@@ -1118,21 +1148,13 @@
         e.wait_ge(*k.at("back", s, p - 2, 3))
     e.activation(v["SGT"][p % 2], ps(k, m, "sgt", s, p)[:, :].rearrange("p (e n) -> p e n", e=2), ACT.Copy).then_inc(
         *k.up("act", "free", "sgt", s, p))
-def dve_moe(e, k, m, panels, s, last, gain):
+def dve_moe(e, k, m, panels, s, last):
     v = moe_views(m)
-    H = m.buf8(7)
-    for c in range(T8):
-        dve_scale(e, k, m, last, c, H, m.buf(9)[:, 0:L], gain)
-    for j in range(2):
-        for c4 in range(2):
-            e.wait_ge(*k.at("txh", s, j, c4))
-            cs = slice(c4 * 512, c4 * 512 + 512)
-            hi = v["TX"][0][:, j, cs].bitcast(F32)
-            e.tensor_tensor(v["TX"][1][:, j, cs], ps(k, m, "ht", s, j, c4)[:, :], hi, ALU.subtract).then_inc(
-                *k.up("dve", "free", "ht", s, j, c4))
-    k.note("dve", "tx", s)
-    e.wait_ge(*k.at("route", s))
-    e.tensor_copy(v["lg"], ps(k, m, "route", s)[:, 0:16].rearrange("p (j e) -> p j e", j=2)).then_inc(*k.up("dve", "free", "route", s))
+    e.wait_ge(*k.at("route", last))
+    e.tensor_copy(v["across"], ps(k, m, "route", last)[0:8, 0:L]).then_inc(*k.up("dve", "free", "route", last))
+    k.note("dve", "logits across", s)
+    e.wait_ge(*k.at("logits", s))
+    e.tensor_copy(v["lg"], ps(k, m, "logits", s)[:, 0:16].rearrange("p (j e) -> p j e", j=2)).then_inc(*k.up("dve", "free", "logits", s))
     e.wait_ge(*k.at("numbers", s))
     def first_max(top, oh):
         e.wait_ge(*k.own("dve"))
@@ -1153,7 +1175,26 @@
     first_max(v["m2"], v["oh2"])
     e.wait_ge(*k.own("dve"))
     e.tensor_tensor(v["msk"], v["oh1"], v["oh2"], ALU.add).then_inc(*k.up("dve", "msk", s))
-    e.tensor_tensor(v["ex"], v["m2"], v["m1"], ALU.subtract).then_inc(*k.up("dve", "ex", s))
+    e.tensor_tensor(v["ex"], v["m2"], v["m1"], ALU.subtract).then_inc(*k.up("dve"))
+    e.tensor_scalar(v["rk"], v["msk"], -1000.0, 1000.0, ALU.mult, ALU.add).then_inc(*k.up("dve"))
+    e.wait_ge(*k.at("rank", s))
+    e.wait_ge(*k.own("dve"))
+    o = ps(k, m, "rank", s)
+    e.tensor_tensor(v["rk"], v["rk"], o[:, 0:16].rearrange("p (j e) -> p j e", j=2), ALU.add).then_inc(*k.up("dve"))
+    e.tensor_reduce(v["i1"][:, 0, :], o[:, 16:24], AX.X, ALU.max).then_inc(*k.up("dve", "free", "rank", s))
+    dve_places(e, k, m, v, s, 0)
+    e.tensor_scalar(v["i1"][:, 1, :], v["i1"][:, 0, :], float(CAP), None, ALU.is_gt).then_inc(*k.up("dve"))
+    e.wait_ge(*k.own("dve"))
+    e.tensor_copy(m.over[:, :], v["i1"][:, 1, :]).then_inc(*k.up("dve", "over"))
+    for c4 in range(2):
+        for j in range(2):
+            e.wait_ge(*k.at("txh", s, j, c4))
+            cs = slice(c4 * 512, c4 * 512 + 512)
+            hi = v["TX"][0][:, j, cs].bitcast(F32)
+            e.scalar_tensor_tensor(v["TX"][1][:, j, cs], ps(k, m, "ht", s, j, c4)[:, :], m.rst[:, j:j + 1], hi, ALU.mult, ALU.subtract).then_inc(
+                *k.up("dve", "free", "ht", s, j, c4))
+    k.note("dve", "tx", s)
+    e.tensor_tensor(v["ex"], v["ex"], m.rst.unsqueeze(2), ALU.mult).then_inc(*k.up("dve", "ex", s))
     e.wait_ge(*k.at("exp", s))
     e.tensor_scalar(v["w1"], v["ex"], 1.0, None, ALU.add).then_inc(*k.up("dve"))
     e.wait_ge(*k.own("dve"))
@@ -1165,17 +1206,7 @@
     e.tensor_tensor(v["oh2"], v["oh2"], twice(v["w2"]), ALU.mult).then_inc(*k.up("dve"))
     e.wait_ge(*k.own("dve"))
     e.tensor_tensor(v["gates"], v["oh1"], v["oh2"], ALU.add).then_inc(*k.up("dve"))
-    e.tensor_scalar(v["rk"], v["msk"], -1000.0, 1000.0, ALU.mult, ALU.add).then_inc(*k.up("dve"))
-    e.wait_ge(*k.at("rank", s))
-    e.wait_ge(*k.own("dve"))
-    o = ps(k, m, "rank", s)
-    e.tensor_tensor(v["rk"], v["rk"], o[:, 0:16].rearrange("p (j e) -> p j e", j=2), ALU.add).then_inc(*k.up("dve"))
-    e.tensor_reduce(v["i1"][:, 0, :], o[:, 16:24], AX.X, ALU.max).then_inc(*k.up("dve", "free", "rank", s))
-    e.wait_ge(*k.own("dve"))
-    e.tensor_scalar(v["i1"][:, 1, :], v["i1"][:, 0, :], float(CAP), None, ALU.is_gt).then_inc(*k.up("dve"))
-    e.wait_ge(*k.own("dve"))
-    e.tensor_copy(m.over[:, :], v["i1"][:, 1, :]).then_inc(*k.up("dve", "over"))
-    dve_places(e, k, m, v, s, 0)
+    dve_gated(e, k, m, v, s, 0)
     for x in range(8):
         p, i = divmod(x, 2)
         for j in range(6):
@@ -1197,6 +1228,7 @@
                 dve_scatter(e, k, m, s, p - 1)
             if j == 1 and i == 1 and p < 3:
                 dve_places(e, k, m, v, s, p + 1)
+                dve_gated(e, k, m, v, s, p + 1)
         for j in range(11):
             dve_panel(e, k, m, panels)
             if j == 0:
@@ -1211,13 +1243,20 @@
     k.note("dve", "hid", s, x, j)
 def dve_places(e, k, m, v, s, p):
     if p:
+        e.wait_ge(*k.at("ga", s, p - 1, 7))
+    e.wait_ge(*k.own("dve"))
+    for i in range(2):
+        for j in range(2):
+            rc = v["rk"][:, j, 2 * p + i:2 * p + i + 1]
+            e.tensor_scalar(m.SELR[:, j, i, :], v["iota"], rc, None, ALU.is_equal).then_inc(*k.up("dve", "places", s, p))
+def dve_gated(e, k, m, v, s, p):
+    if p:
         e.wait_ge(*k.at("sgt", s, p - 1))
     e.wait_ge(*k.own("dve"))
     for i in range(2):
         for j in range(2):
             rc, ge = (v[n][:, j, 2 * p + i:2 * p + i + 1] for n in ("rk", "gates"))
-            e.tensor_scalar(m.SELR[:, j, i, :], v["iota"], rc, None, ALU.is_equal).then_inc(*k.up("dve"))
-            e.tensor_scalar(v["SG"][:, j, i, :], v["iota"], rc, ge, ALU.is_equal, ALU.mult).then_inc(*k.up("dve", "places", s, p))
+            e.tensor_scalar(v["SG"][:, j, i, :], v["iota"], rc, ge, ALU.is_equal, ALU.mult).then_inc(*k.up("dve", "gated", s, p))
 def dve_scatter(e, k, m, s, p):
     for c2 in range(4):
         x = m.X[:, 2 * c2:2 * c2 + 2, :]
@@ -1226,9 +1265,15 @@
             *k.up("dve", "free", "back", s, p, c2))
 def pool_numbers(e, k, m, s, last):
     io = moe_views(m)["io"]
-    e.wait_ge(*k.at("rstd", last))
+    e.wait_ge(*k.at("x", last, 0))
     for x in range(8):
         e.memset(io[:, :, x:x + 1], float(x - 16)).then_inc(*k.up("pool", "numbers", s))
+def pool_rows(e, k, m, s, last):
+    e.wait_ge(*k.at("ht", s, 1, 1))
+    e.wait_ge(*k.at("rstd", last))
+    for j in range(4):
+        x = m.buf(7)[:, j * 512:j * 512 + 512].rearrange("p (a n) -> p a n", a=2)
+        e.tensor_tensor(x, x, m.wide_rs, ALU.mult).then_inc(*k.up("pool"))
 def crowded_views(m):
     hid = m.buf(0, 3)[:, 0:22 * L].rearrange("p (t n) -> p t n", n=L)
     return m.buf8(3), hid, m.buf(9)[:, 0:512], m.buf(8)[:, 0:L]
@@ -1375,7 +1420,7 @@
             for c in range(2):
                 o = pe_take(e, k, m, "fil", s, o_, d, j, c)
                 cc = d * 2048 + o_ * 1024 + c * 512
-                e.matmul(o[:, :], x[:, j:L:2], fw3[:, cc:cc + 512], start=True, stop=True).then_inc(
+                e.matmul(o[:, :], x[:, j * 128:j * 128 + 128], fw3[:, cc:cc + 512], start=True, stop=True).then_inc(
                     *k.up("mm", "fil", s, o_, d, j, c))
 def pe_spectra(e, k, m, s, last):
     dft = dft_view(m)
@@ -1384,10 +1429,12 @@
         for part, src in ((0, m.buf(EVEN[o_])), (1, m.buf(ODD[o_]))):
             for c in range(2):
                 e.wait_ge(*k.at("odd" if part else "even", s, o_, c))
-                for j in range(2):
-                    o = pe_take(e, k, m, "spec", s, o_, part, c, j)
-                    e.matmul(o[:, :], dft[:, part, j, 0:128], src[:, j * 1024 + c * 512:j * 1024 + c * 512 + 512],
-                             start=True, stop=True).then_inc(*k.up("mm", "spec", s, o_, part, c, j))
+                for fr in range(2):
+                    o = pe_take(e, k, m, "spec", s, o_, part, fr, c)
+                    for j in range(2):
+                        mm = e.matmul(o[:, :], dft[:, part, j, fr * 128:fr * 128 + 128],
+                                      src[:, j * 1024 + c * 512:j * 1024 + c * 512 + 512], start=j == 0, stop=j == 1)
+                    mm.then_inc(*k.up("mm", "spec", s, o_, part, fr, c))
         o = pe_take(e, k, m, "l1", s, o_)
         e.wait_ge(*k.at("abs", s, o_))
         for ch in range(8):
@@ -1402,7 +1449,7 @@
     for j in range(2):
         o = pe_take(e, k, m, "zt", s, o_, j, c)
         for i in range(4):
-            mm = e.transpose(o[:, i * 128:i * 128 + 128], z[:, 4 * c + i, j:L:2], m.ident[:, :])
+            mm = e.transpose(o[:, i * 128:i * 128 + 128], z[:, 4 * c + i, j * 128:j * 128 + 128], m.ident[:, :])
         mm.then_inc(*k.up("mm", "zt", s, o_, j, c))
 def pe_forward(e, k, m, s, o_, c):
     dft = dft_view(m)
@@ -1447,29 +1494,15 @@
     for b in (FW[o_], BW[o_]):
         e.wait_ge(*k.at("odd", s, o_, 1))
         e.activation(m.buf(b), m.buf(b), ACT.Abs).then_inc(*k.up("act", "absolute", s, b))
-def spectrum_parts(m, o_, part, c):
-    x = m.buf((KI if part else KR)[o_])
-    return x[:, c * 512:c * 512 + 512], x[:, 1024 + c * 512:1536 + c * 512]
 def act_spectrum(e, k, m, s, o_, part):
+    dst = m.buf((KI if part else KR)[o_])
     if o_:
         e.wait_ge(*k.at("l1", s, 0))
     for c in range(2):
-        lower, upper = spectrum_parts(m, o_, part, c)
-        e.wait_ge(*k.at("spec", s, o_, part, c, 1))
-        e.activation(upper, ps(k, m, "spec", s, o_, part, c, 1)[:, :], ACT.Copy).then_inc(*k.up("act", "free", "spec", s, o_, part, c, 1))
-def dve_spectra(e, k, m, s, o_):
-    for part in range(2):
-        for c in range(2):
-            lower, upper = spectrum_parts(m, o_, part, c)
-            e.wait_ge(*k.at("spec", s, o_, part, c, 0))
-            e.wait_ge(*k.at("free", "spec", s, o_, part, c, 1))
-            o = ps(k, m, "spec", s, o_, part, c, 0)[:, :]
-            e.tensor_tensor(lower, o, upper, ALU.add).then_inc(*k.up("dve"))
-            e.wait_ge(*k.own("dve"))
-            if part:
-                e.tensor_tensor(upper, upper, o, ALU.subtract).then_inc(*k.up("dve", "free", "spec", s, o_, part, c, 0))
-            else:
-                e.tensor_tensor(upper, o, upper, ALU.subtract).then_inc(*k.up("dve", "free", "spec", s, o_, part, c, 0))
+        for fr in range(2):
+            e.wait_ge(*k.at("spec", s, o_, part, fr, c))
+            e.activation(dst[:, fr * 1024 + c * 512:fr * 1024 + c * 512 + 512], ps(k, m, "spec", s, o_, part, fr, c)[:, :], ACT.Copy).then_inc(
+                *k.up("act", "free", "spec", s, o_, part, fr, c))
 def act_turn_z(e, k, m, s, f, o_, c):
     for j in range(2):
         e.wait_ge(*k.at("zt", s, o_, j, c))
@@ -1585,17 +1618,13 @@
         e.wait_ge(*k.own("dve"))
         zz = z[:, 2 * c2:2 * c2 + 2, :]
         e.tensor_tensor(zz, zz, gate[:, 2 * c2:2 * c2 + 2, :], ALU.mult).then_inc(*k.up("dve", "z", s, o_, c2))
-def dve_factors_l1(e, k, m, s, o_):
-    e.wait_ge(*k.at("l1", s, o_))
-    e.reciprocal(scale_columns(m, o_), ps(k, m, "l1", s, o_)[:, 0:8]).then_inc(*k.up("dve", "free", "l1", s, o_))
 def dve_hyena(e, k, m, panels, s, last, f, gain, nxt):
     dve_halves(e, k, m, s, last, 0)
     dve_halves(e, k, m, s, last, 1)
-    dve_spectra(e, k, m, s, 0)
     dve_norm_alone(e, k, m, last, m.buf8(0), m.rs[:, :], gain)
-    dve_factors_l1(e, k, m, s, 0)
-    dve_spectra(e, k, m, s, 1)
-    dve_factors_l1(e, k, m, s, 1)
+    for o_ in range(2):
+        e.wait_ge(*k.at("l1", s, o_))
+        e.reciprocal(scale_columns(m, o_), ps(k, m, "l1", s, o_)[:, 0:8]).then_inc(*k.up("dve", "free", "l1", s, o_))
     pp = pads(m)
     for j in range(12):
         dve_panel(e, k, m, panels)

================================

- _What the task requires_: Say, as a single number, how many lines of the records hold the word "rstd".

- _Written answer_: 2